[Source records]
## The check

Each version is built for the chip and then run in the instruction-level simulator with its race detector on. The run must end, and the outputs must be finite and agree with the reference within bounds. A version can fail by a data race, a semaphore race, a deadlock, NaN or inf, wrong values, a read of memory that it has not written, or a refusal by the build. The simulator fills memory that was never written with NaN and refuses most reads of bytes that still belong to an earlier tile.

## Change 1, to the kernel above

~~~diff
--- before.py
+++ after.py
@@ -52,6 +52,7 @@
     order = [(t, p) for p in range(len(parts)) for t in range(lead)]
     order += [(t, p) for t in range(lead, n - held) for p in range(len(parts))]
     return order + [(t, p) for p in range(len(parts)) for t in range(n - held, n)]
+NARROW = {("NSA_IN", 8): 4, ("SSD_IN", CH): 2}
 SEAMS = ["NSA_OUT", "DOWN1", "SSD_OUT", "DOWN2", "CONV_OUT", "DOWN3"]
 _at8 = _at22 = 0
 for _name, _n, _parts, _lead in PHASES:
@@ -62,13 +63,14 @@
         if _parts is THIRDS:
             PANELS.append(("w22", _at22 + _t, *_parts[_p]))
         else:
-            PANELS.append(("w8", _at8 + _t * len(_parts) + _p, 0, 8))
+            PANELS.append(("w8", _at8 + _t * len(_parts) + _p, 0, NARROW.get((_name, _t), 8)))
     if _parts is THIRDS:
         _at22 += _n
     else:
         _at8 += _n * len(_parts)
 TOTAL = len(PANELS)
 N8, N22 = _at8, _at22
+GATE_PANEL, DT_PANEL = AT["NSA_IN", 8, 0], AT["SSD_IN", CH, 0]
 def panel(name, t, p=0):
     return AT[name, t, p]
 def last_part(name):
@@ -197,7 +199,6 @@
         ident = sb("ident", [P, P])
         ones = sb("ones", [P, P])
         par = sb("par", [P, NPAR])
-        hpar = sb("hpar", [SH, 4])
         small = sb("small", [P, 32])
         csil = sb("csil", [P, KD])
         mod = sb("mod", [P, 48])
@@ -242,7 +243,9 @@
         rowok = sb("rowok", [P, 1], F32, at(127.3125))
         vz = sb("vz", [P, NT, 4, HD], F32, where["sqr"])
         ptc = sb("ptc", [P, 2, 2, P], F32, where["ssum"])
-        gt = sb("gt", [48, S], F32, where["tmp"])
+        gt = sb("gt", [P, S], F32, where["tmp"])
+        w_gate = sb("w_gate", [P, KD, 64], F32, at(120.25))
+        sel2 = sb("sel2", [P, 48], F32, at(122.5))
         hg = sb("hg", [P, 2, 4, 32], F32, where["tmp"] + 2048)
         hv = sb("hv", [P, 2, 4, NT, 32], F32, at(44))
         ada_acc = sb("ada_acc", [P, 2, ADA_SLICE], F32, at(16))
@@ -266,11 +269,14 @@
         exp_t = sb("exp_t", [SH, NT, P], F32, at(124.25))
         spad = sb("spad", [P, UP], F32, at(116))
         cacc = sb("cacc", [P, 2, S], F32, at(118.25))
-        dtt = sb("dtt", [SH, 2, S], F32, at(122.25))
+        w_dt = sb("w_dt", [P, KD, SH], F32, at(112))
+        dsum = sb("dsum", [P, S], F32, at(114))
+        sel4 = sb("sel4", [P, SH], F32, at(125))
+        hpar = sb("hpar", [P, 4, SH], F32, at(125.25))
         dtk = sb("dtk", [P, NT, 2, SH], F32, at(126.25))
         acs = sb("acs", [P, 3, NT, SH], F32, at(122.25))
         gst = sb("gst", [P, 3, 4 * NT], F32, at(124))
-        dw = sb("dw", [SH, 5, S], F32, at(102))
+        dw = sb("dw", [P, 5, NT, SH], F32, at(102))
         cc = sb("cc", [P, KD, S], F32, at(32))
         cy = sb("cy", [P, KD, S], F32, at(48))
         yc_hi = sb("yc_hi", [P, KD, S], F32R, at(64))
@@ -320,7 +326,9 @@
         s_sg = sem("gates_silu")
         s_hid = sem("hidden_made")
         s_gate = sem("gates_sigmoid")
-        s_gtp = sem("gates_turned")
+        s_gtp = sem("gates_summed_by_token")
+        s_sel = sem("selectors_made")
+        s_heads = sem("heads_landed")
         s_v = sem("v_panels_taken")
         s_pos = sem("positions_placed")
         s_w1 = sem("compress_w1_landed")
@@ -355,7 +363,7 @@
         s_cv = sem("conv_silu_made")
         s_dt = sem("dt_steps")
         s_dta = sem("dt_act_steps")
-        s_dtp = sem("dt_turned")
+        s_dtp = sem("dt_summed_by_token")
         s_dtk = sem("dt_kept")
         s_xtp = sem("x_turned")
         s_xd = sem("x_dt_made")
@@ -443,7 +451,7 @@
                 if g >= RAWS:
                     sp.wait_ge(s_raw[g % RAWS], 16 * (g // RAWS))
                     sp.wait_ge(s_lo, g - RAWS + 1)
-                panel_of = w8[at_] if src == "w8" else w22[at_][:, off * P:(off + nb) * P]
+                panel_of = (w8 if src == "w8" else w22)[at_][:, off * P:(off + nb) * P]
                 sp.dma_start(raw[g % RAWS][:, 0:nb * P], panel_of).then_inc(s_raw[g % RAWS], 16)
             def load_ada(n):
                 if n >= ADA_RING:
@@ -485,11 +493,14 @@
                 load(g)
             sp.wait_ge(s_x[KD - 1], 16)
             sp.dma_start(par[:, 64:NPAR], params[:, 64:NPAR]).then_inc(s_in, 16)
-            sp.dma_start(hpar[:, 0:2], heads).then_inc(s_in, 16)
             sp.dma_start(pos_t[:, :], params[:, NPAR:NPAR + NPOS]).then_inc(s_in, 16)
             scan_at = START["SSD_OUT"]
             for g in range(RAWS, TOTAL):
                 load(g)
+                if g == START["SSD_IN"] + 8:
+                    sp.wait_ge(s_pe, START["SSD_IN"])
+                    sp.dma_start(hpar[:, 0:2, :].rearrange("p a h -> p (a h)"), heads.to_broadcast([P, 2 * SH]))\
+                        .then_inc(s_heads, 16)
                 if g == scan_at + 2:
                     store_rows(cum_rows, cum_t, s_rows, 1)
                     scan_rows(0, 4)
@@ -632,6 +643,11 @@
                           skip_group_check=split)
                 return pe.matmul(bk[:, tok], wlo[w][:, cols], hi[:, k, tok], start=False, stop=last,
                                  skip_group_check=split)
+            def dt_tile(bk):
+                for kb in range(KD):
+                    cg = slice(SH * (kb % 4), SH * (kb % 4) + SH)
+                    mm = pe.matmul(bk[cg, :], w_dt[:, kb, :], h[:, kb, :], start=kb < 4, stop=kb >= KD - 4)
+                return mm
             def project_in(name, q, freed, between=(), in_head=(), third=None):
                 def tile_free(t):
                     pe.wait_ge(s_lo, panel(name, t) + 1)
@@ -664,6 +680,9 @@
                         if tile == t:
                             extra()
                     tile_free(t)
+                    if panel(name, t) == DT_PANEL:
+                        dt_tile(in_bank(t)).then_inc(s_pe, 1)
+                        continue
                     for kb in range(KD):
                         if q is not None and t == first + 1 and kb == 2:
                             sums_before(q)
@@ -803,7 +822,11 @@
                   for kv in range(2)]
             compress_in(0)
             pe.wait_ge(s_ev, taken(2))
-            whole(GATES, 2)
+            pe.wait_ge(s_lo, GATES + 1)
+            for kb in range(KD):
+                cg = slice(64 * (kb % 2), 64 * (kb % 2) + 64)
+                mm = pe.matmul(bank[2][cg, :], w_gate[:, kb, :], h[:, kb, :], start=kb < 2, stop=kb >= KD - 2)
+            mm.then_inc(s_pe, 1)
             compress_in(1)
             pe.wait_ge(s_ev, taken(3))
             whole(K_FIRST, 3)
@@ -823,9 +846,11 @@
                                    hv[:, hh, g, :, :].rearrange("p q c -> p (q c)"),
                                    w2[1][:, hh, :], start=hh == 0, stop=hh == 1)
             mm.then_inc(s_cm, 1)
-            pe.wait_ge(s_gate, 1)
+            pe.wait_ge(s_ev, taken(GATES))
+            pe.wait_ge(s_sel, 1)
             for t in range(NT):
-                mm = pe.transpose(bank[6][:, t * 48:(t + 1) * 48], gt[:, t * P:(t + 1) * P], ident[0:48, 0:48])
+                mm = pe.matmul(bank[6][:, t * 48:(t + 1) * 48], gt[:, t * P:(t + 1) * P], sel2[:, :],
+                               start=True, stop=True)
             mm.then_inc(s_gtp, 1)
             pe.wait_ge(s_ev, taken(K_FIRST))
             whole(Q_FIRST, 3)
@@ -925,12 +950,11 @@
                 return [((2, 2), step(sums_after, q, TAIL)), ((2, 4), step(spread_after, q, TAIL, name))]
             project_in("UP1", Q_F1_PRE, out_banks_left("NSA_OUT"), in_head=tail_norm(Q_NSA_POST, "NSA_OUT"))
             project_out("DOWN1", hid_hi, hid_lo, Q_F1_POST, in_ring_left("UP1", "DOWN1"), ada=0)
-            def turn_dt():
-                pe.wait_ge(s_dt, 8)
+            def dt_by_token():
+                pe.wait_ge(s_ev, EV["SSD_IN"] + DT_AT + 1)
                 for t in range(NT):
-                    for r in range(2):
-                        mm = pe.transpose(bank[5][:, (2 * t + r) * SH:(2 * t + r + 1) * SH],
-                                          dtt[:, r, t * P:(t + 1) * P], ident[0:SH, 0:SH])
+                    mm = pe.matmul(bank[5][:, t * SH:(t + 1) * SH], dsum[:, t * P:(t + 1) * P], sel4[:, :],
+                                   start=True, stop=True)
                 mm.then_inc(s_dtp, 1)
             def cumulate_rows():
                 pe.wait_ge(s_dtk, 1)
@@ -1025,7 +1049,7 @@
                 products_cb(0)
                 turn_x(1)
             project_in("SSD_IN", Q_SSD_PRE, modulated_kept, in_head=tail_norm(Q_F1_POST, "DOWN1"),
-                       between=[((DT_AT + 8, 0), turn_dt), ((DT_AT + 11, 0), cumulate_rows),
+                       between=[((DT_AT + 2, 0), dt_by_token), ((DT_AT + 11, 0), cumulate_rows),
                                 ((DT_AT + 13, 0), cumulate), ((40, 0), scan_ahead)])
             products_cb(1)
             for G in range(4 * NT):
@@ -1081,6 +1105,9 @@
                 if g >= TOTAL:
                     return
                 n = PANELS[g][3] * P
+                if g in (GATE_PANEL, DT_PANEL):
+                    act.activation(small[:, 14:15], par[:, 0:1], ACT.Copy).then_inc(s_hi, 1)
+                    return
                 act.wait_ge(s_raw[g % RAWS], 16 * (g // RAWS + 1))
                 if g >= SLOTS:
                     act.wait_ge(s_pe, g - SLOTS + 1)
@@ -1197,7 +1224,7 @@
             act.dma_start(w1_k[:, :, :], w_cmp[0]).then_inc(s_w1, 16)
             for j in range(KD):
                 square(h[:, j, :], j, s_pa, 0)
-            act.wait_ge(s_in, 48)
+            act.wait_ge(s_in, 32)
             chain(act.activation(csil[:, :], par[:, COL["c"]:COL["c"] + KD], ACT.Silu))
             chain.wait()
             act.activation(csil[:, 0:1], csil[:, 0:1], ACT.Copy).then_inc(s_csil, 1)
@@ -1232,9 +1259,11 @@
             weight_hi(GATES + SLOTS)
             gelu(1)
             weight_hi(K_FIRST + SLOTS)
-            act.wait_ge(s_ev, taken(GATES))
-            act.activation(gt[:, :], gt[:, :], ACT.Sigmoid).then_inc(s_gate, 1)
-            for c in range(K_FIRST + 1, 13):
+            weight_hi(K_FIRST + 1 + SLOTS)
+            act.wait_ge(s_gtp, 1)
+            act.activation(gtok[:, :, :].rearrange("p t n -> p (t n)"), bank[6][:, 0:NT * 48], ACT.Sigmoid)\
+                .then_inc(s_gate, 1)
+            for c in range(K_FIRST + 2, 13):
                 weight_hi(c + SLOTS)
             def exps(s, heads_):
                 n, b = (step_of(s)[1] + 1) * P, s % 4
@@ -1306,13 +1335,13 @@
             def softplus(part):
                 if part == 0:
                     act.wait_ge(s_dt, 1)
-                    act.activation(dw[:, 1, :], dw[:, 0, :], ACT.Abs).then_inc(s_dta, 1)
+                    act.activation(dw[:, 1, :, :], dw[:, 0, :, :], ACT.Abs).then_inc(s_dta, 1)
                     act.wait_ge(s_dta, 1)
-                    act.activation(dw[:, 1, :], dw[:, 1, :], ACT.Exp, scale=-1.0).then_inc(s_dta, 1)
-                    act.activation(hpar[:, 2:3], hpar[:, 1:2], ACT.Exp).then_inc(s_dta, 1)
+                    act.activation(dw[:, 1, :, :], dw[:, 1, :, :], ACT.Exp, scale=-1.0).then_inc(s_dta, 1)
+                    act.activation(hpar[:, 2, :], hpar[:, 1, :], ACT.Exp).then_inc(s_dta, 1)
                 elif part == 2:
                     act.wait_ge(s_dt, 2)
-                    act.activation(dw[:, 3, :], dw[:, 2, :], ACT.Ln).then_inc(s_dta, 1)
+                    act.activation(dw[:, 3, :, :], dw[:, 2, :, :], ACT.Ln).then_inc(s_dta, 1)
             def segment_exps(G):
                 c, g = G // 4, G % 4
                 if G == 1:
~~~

* * *

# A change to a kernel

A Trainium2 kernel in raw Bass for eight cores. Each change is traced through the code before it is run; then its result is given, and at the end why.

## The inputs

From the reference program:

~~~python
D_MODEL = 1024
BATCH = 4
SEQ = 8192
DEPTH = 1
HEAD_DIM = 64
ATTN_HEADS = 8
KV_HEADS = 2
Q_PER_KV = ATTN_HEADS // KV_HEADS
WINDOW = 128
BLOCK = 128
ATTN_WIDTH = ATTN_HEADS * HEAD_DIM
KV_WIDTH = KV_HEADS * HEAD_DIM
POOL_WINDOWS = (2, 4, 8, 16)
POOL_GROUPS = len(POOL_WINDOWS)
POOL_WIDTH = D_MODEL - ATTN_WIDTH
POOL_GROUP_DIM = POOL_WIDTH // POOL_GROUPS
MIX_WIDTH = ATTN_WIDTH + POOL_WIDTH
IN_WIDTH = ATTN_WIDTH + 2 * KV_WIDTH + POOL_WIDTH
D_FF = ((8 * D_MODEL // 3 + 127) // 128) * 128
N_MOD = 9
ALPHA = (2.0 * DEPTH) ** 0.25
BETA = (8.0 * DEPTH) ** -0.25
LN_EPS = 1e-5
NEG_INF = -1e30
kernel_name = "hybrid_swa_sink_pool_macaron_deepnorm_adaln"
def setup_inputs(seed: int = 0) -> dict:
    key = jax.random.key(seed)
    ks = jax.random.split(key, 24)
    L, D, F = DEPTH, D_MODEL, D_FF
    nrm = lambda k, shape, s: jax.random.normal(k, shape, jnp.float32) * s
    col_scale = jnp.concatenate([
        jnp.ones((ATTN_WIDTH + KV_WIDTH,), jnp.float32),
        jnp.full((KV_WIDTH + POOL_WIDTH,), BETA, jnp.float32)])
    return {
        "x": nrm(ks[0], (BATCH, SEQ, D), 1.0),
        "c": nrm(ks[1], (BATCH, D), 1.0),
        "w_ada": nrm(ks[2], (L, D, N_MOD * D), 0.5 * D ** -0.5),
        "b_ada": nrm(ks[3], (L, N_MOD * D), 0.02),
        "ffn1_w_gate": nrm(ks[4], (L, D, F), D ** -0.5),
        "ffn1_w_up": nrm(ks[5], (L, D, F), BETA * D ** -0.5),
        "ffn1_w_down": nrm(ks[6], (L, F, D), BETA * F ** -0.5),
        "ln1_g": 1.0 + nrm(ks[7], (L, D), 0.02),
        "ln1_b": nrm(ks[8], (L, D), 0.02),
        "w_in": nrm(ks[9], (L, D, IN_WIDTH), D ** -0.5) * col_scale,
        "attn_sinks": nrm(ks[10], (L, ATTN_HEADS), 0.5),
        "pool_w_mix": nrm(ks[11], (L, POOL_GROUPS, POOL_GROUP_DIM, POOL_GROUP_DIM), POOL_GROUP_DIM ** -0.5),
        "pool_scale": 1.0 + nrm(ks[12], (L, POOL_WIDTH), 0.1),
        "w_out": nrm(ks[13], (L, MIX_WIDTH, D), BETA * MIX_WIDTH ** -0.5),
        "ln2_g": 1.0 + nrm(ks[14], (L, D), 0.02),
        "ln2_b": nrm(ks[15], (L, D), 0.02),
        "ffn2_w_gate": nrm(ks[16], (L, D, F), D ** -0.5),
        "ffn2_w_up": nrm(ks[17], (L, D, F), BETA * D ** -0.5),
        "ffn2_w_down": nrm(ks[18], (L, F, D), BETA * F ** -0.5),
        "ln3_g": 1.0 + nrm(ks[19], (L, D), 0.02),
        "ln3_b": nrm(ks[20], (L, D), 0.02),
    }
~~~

### EXERCISE BRIEF
Copy, exactly and only, the lines above that begin with the one containing "S], F32, at(48))" and finish with the one containing "sp.wait_ge(s_x[KD - 1], 16)".

### COMPLETED EXERCISE
         cy = sb("cy", [P, KD, S], F32, at(48))
         yc_hi = sb("yc_hi", [P, KD, S], F32R, at(64))
@@ -320,7 +326,9 @@
         s_sg = sem("gates_silu")
         s_hid = sem("hidden_made")
         s_gate = sem("gates_sigmoid")
-        s_gtp = sem("gates_turned")
+        s_gtp = sem("gates_summed_by_token")
+        s_sel = sem("selectors_made")
+        s_heads = sem("heads_landed")
         s_v = sem("v_panels_taken")
         s_pos = sem("positions_placed")
         s_w1 = sem("compress_w1_landed")
@@ -355,7 +363,7 @@
         s_cv = sem("conv_silu_made")
         s_dt = sem("dt_steps")
         s_dta = sem("dt_act_steps")
-        s_dtp = sem("dt_turned")
+        s_dtp = sem("dt_summed_by_token")
         s_dtk = sem("dt_kept")
         s_xtp = sem("x_turned")
         s_xd = sem("x_dt_made")
@@ -443,7 +451,7 @@
                 if g >= RAWS:
                     sp.wait_ge(s_raw[g % RAWS], 16 * (g // RAWS))
                     sp.wait_ge(s_lo, g - RAWS + 1)
-                panel_of = w8[at_] if src == "w8" else w22[at_][:, off * P:(off + nb) * P]
+                panel_of = (w8 if src == "w8" else w22)[at_][:, off * P:(off + nb) * P]
                 sp.dma_start(raw[g % RAWS][:, 0:nb * P], panel_of).then_inc(s_raw[g % RAWS], 16)
             def load_ada(n):
                 if n >= ADA_RING:
@@ -485,11 +493,14 @@
                 load(g)
             sp.wait_ge(s_x[KD - 1], 16)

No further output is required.